REQUIREMENT: Transcribe only the lines of the listing below from the one holding "MIX_WIDTH = NA_WIDTH + MLA_WIDTH" through the one holding "SPLITS = (NA_WIDTH, 2", inclusive, without any change.

*** EXTRACTED RECORDS ***

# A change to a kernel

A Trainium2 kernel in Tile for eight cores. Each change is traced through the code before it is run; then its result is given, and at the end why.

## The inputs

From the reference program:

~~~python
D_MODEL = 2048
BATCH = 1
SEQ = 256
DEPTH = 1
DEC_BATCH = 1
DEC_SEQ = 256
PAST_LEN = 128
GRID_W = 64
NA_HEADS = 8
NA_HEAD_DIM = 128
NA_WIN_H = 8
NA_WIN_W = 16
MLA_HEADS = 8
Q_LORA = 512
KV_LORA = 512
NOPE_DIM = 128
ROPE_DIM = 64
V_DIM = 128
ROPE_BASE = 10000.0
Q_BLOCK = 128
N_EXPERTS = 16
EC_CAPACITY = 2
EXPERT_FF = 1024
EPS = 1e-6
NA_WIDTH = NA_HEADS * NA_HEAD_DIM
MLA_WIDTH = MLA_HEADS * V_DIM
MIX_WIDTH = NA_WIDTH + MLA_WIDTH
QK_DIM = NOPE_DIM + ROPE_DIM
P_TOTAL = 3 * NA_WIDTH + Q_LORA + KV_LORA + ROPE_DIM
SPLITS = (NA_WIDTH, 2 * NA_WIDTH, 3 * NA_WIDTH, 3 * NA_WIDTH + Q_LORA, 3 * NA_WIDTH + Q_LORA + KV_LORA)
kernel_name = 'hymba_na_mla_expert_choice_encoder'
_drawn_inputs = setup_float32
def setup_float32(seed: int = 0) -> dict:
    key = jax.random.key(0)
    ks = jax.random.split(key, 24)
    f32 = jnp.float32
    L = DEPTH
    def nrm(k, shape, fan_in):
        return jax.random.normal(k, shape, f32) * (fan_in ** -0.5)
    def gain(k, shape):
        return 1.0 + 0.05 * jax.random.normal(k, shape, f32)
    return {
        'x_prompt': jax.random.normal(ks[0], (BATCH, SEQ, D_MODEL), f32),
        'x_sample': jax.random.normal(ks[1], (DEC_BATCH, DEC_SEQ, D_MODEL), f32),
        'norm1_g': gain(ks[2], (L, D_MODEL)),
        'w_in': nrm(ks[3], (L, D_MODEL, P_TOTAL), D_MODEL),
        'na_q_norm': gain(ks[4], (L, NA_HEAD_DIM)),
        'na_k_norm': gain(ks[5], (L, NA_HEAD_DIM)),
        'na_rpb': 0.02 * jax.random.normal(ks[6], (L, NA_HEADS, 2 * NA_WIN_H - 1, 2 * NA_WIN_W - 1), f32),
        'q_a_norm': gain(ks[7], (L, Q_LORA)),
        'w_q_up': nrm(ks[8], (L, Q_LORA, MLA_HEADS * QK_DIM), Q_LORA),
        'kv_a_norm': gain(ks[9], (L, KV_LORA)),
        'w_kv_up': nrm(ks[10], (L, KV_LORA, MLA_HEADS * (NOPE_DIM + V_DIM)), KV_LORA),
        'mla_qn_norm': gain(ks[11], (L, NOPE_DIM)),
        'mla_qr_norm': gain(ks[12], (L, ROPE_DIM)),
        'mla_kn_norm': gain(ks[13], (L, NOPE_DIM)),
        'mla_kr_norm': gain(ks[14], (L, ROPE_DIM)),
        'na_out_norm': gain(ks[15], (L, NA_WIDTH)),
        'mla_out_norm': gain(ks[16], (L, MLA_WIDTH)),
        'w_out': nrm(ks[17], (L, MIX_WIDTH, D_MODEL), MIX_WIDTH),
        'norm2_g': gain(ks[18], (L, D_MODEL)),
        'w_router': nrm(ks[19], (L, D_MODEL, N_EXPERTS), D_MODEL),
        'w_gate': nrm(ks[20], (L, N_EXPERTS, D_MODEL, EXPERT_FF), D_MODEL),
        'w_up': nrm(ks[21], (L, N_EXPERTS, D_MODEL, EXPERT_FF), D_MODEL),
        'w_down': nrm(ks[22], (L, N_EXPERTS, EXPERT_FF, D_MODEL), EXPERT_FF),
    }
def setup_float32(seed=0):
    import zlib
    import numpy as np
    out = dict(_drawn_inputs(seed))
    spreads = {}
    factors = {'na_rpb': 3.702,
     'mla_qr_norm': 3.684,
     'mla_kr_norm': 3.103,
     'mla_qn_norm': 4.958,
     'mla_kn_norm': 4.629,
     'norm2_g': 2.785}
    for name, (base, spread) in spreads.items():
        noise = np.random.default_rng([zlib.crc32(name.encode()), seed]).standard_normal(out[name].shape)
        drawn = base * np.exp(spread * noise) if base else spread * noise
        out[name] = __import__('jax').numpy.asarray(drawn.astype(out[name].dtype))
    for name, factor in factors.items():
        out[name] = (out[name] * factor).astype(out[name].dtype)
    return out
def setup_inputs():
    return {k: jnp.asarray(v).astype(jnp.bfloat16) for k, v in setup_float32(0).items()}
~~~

***

ANSWER SECTION:
MIX_WIDTH = NA_WIDTH + MLA_WIDTH
QK_DIM = NOPE_DIM + ROPE_DIM
P_TOTAL = 3 * NA_WIDTH + Q_LORA + KV_LORA + ROPE_DIM
SPLITS = (NA_WIDTH, 2 * NA_WIDTH, 3 * NA_WIDTH, 3 * NA_WIDTH + Q_LORA, 3 * NA_WIDTH + Q_LORA + KV_LORA)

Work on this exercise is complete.